▶ **Directions for this task**
Only a number is expected: how many lines in the entries that follow contain the word "loop"?

── Data records ──

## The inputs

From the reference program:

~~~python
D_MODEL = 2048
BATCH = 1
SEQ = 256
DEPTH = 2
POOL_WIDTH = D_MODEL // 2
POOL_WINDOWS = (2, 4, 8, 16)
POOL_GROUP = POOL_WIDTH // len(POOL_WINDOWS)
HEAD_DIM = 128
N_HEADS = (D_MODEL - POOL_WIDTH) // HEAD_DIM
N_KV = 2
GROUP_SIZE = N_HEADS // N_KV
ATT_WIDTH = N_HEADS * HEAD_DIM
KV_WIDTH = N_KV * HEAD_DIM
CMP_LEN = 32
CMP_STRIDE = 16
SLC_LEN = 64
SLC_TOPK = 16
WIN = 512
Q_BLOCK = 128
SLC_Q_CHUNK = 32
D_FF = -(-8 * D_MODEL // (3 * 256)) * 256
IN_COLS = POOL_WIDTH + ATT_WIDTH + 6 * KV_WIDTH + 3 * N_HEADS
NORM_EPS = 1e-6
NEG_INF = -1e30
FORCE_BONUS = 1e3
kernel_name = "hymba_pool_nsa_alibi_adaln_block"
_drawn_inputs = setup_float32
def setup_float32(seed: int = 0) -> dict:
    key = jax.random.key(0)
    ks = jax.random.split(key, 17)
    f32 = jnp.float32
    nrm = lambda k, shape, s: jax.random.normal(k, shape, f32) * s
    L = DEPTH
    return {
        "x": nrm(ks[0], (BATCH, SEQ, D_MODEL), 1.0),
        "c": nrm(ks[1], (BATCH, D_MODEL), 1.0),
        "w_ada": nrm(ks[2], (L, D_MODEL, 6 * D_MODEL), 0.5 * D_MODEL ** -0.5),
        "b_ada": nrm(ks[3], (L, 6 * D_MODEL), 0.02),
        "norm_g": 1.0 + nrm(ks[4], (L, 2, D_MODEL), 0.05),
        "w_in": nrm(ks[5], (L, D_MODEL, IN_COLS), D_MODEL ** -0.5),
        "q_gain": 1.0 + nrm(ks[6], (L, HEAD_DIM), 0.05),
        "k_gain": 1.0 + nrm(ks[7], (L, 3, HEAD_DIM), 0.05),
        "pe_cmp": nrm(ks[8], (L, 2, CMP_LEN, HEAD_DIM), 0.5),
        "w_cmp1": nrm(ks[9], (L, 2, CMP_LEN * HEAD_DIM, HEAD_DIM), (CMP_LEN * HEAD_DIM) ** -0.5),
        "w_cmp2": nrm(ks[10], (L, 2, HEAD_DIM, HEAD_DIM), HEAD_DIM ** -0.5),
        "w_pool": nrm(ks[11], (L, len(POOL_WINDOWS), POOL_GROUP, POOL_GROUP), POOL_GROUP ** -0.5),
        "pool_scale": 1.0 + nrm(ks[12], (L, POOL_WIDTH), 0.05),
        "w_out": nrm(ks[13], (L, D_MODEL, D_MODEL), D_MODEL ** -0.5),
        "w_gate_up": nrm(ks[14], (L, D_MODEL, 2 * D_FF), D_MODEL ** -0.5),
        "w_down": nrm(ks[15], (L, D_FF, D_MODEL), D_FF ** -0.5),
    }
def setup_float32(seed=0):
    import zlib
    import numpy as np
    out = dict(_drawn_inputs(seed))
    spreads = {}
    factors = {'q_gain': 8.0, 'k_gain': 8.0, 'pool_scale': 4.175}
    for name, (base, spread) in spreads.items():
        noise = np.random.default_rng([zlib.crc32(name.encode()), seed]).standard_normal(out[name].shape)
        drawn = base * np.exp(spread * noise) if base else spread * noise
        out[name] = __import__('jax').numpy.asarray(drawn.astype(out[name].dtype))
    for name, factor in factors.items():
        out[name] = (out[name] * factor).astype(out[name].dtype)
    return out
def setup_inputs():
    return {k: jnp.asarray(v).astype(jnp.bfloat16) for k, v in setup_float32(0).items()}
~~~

───
── Data records ──

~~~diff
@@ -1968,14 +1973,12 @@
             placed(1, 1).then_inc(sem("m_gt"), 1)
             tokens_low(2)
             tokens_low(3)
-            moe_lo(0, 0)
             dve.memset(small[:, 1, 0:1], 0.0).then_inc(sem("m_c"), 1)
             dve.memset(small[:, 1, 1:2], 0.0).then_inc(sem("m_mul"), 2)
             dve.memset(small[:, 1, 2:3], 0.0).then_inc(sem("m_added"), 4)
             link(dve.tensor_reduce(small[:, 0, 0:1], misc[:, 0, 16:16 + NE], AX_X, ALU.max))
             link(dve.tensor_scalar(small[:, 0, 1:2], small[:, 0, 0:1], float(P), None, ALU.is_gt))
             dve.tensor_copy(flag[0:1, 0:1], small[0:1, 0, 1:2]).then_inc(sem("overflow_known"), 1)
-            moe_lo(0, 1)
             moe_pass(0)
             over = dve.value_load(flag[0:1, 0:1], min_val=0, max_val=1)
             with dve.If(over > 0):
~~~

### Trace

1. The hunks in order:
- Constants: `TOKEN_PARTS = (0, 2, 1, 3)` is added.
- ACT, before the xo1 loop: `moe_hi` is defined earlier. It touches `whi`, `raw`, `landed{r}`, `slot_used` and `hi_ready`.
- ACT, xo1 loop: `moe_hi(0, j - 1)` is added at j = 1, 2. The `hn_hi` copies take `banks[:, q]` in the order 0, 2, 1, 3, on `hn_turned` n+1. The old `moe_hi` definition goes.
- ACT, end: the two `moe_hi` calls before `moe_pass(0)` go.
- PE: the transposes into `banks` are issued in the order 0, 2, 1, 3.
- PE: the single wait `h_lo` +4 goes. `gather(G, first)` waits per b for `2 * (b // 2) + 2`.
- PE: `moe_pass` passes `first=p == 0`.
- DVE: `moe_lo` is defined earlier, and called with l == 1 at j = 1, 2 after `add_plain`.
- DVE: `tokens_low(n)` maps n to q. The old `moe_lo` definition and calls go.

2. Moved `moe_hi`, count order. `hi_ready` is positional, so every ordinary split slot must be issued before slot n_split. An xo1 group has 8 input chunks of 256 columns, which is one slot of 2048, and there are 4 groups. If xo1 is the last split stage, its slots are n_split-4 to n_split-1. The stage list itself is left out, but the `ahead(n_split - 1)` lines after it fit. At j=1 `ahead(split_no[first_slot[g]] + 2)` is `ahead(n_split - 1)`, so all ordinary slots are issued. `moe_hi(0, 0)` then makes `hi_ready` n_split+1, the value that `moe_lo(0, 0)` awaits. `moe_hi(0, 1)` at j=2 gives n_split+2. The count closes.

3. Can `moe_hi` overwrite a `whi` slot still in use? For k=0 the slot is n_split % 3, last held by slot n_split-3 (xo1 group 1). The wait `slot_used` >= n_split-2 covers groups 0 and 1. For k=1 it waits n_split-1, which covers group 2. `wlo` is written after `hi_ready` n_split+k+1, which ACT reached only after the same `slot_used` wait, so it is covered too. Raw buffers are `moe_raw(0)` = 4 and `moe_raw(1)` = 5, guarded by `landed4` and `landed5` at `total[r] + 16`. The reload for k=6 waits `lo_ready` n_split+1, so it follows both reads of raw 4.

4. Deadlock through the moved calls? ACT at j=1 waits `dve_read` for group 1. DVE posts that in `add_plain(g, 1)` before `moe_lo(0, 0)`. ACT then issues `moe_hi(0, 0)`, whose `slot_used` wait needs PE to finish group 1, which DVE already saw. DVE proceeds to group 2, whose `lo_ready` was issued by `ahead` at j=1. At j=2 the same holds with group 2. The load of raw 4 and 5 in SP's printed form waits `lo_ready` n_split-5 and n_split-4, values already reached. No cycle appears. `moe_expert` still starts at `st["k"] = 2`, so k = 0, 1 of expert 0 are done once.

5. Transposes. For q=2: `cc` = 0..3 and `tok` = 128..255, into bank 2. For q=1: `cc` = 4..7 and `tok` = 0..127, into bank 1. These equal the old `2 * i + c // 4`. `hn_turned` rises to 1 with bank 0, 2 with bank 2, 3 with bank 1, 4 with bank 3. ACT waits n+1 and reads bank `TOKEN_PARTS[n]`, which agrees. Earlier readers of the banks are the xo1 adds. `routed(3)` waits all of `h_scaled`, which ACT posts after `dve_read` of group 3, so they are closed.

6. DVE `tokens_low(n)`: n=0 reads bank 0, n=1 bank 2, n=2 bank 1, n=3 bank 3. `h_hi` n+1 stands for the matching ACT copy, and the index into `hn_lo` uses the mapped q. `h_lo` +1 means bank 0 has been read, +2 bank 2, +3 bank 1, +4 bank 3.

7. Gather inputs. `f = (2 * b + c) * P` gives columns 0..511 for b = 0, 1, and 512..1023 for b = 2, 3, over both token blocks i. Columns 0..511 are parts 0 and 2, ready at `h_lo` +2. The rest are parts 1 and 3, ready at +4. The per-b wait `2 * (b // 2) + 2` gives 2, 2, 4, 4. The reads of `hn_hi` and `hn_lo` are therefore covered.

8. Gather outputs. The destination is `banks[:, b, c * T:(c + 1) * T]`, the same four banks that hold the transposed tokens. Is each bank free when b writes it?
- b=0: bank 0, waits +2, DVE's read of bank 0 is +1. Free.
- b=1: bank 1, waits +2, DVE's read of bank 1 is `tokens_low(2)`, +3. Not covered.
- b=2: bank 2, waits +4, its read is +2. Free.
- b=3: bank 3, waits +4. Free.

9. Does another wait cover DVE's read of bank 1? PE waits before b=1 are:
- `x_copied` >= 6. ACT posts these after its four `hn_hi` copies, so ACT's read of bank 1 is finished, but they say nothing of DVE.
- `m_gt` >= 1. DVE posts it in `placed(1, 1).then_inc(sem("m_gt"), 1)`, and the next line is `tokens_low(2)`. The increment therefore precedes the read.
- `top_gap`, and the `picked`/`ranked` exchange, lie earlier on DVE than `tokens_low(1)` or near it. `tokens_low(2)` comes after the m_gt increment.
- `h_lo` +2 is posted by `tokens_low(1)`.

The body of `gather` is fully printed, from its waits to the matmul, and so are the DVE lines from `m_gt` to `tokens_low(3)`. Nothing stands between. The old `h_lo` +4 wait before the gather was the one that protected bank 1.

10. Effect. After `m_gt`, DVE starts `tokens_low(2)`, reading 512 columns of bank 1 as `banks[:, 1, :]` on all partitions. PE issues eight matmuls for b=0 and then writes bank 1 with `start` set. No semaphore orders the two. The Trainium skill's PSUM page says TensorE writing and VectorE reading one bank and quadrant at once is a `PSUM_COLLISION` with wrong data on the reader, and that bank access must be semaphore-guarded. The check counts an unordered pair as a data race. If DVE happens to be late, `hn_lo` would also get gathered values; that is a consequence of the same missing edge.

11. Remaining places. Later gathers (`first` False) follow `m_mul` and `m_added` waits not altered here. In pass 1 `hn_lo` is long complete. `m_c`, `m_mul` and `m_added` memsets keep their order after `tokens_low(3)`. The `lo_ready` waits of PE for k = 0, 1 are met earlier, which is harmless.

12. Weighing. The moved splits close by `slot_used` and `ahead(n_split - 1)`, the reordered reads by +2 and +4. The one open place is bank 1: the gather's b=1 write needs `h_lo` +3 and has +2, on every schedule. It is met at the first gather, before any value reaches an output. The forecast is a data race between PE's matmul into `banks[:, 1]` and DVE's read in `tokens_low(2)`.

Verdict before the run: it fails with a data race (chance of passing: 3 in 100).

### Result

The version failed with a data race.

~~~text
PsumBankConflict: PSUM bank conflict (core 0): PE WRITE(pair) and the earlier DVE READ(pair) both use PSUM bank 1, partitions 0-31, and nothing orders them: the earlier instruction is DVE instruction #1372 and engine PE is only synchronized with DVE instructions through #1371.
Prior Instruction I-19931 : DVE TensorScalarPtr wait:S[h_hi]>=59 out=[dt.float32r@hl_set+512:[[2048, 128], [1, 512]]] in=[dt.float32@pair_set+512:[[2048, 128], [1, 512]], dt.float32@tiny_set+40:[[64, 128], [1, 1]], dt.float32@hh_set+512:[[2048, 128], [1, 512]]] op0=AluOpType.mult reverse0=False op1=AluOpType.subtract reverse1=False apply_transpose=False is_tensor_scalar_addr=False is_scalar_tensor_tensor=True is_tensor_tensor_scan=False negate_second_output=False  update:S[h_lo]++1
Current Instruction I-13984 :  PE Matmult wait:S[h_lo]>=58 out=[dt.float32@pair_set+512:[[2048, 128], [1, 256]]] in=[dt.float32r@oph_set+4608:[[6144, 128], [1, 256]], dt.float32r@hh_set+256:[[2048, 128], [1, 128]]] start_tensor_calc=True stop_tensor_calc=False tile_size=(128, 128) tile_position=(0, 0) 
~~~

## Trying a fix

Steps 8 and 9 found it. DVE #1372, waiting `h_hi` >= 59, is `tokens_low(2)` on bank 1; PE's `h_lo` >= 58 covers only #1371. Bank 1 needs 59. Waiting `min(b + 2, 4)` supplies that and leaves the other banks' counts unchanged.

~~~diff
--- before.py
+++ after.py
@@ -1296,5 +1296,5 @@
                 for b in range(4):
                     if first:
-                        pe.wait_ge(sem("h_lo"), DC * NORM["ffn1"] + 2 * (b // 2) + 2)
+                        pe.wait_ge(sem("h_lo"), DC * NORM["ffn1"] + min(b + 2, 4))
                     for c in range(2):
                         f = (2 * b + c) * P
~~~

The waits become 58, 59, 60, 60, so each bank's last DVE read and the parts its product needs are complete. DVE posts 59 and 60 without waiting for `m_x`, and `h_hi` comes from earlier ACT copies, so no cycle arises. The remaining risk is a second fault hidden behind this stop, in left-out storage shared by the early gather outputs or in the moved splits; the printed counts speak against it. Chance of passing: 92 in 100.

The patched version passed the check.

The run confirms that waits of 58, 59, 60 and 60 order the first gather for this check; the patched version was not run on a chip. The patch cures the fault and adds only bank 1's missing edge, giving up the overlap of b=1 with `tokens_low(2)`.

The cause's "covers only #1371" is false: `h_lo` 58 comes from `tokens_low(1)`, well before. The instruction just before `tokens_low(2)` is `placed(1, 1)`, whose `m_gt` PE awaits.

───
── Data records ──

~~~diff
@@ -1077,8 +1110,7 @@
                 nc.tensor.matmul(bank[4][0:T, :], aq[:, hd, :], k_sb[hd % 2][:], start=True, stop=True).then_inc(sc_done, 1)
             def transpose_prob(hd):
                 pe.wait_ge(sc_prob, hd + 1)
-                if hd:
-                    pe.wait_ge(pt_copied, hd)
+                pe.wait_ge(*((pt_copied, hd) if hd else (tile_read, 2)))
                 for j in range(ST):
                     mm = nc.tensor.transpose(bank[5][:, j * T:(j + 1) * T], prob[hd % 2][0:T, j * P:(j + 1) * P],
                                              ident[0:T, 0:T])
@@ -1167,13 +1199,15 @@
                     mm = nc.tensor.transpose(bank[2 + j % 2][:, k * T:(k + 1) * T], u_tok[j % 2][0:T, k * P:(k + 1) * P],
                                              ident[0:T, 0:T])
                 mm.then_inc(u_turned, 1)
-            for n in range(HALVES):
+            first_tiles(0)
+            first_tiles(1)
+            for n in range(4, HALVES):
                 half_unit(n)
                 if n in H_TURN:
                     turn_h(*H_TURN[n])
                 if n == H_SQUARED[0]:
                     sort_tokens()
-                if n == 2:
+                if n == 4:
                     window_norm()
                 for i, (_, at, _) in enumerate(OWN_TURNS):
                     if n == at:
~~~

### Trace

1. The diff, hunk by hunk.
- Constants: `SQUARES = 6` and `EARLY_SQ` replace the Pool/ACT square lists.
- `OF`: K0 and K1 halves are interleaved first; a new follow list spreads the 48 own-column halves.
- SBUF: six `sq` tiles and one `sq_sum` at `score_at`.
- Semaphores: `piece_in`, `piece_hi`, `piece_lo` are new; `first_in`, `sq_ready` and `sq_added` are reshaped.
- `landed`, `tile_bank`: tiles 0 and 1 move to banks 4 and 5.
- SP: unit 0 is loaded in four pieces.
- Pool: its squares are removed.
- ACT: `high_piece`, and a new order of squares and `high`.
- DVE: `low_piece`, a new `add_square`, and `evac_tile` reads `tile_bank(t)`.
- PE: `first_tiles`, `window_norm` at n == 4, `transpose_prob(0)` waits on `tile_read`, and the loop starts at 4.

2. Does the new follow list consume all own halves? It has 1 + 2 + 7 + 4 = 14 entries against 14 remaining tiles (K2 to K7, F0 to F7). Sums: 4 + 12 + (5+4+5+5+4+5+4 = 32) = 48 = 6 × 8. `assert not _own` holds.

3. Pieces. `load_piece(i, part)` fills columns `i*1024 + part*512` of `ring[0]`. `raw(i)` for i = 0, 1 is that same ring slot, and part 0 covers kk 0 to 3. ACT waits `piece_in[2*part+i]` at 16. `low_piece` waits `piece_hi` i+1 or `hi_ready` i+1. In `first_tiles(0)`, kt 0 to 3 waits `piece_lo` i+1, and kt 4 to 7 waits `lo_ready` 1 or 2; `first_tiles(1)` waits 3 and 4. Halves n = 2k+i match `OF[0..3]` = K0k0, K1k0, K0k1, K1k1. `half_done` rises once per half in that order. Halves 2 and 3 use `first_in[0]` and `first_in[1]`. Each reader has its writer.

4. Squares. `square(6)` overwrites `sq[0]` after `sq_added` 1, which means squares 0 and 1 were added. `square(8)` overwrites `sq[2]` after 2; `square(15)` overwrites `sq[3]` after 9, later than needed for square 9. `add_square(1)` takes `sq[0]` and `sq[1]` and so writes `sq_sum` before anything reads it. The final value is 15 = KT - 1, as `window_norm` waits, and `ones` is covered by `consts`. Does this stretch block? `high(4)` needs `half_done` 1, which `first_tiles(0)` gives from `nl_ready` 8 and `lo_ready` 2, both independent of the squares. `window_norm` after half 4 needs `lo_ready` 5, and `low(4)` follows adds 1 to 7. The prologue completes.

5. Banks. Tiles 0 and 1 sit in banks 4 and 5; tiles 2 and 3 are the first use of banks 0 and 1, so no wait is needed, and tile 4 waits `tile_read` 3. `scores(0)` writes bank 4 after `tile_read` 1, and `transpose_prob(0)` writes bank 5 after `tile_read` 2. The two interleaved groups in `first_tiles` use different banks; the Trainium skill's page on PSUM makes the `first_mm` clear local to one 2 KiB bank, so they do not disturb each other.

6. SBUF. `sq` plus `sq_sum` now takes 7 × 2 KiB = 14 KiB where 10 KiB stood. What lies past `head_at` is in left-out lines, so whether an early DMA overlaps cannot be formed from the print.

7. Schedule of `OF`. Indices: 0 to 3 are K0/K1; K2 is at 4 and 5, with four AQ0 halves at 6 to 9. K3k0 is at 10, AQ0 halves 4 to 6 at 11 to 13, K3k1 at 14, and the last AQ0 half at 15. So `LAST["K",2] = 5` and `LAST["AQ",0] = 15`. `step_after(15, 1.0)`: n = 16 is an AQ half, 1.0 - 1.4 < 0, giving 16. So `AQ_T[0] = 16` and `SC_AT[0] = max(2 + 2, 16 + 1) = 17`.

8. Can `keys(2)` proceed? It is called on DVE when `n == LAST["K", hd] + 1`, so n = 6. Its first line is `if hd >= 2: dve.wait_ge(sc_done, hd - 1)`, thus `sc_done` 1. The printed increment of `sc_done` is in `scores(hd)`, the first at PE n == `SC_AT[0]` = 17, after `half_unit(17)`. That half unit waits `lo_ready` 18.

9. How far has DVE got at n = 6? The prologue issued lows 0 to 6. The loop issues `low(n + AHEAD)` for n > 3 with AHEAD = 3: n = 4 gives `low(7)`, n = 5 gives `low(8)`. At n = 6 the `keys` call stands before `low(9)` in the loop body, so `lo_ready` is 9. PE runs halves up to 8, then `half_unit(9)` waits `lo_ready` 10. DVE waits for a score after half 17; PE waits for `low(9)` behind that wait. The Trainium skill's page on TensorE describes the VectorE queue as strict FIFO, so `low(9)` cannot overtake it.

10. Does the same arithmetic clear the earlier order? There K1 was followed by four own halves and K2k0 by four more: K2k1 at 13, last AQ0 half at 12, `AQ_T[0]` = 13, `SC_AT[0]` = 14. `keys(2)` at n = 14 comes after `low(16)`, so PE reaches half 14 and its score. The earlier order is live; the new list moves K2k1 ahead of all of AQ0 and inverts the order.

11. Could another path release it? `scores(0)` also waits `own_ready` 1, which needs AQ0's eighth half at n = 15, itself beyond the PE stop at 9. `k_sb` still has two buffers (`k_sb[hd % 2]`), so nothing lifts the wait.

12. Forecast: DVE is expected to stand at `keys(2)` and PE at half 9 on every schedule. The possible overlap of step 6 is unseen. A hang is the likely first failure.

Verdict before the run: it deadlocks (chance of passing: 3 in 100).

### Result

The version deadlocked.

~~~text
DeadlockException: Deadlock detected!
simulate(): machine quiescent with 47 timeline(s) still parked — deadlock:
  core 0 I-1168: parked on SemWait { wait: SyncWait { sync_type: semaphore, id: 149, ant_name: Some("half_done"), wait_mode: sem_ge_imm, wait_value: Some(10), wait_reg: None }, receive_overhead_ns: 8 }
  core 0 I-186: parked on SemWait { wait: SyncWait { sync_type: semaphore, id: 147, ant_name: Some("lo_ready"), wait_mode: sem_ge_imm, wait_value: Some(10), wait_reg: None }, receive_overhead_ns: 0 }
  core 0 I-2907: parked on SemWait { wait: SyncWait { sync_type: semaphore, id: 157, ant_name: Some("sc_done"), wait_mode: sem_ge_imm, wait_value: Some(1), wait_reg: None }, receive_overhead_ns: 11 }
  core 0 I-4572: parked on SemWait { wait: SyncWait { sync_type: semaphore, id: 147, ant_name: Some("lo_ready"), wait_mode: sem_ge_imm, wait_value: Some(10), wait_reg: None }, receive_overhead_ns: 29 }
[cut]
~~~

───

▶ **Response area**
4